### WHAT NEEDS TO BE DONE
Scan the records below for the line containing "EXPERT_FF = 1024" and the line containing "N_BRANCH = 3". Copy both, plus every line between, exactly.

◇ ◇ ◇ ◇

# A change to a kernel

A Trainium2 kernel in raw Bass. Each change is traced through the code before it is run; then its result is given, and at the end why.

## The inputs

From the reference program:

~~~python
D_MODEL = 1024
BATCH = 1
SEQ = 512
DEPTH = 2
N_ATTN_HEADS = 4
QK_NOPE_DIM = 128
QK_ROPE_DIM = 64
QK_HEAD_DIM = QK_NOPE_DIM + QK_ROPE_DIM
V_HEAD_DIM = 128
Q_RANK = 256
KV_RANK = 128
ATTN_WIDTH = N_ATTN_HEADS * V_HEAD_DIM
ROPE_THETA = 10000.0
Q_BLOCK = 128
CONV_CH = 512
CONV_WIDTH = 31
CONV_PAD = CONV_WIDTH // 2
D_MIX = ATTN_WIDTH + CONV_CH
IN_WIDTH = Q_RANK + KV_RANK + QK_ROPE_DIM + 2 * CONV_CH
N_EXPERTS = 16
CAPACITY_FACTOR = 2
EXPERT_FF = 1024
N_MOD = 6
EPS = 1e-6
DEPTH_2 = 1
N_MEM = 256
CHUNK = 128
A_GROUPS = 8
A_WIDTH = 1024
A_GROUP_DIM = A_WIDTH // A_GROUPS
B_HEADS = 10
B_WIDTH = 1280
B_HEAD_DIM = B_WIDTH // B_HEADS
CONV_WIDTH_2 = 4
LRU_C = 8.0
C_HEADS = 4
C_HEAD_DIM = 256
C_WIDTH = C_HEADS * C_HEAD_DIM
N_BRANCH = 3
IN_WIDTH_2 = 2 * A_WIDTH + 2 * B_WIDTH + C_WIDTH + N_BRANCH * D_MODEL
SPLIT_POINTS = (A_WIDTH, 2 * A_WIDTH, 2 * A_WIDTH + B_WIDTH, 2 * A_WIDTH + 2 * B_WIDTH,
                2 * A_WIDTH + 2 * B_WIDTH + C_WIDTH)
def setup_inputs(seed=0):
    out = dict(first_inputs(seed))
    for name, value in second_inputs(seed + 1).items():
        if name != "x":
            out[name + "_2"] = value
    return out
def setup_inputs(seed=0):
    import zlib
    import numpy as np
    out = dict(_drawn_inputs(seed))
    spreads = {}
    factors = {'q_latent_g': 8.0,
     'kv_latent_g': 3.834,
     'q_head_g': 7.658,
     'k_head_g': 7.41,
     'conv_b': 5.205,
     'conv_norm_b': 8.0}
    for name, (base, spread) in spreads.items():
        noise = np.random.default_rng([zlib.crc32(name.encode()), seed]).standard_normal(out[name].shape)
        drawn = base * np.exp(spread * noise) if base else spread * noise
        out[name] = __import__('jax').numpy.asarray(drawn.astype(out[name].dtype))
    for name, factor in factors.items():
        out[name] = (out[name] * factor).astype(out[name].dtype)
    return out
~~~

◇ ◇ ◇ ◇

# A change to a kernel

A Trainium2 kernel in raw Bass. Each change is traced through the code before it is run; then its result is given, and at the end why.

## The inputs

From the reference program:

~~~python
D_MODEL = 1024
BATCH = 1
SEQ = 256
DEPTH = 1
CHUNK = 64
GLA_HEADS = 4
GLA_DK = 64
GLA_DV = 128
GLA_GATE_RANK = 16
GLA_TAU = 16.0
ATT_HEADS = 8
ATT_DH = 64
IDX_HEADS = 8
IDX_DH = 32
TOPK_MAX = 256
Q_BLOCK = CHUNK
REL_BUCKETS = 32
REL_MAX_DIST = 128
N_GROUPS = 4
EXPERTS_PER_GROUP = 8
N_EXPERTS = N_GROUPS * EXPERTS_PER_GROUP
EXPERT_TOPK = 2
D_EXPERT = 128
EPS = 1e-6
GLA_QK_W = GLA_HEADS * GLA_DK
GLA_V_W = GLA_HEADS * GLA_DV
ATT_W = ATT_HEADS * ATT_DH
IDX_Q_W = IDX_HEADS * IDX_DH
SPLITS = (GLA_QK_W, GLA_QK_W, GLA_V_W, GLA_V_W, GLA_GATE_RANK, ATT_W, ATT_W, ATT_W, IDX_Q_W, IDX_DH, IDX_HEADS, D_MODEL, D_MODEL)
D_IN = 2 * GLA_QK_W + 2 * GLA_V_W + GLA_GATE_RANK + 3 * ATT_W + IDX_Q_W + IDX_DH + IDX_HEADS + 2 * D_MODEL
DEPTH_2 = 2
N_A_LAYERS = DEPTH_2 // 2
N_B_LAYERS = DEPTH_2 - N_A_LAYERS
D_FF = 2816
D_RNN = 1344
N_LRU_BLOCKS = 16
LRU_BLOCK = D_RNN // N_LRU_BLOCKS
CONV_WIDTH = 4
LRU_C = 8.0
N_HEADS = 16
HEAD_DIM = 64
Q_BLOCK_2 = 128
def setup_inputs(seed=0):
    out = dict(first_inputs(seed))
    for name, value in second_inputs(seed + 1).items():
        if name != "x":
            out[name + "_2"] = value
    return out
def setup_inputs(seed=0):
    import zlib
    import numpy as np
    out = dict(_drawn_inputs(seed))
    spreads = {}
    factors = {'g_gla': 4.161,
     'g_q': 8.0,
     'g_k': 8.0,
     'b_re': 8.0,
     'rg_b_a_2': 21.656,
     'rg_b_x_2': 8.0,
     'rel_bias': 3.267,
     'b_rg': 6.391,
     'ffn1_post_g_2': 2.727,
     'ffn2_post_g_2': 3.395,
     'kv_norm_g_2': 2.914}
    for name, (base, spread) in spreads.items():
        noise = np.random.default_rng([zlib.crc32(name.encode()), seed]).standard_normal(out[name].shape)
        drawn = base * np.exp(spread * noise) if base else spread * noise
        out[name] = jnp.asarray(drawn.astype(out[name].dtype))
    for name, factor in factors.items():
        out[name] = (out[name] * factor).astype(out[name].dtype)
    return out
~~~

◇ ◇ ◇ ◇

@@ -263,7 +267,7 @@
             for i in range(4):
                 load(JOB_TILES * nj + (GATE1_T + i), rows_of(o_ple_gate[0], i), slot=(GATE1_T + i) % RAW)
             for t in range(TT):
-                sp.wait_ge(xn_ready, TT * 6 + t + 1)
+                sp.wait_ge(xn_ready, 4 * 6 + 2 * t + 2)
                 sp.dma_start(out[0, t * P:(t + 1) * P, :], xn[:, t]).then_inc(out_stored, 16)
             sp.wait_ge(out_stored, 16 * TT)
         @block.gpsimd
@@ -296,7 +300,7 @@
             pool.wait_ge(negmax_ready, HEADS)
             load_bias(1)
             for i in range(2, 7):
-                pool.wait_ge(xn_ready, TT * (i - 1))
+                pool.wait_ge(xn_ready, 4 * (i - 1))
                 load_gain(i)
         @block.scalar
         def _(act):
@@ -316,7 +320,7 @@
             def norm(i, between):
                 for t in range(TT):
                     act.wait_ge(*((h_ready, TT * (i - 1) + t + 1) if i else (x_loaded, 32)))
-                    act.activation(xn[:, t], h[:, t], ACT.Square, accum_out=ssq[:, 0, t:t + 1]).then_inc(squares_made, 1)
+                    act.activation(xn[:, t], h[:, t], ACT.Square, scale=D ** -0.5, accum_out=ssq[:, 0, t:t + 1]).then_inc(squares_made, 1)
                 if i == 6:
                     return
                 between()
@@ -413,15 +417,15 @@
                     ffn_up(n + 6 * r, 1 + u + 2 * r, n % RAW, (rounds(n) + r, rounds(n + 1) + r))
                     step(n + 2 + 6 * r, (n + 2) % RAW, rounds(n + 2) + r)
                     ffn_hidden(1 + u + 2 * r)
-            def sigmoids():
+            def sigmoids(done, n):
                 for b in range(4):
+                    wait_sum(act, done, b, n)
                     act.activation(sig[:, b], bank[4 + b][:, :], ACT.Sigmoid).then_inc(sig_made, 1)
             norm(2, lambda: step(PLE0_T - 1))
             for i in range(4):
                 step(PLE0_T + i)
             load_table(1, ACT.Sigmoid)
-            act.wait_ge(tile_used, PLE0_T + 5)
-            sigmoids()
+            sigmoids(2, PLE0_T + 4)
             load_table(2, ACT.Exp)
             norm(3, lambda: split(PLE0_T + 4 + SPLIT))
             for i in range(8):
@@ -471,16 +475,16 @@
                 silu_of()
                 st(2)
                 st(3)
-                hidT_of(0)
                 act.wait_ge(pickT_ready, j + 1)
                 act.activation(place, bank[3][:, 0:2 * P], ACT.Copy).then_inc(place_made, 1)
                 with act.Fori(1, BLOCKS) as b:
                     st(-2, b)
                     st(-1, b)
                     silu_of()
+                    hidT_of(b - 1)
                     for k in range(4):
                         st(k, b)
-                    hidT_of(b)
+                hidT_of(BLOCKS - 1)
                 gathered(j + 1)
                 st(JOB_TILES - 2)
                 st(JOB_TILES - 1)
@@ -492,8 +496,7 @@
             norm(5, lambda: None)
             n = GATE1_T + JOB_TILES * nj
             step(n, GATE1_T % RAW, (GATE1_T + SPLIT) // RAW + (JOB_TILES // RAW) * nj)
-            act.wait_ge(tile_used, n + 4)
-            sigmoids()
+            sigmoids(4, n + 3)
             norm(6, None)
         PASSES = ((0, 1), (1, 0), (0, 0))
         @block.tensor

◇ ◇ ◇ ◇

### SOLUTION TO THIS EXERCISE
EXPERT_FF = 1024
N_MOD = 6
EPS = 1e-6
DEPTH_2 = 1
N_MEM = 256
CHUNK = 128
A_GROUPS = 8
A_WIDTH = 1024
A_GROUP_DIM = A_WIDTH // A_GROUPS
B_HEADS = 10
B_WIDTH = 1280
B_HEAD_DIM = B_WIDTH // B_HEADS
CONV_WIDTH_2 = 4
LRU_C = 8.0
C_HEADS = 4
C_HEAD_DIM = 256
C_WIDTH = C_HEADS * C_HEAD_DIM
N_BRANCH = 3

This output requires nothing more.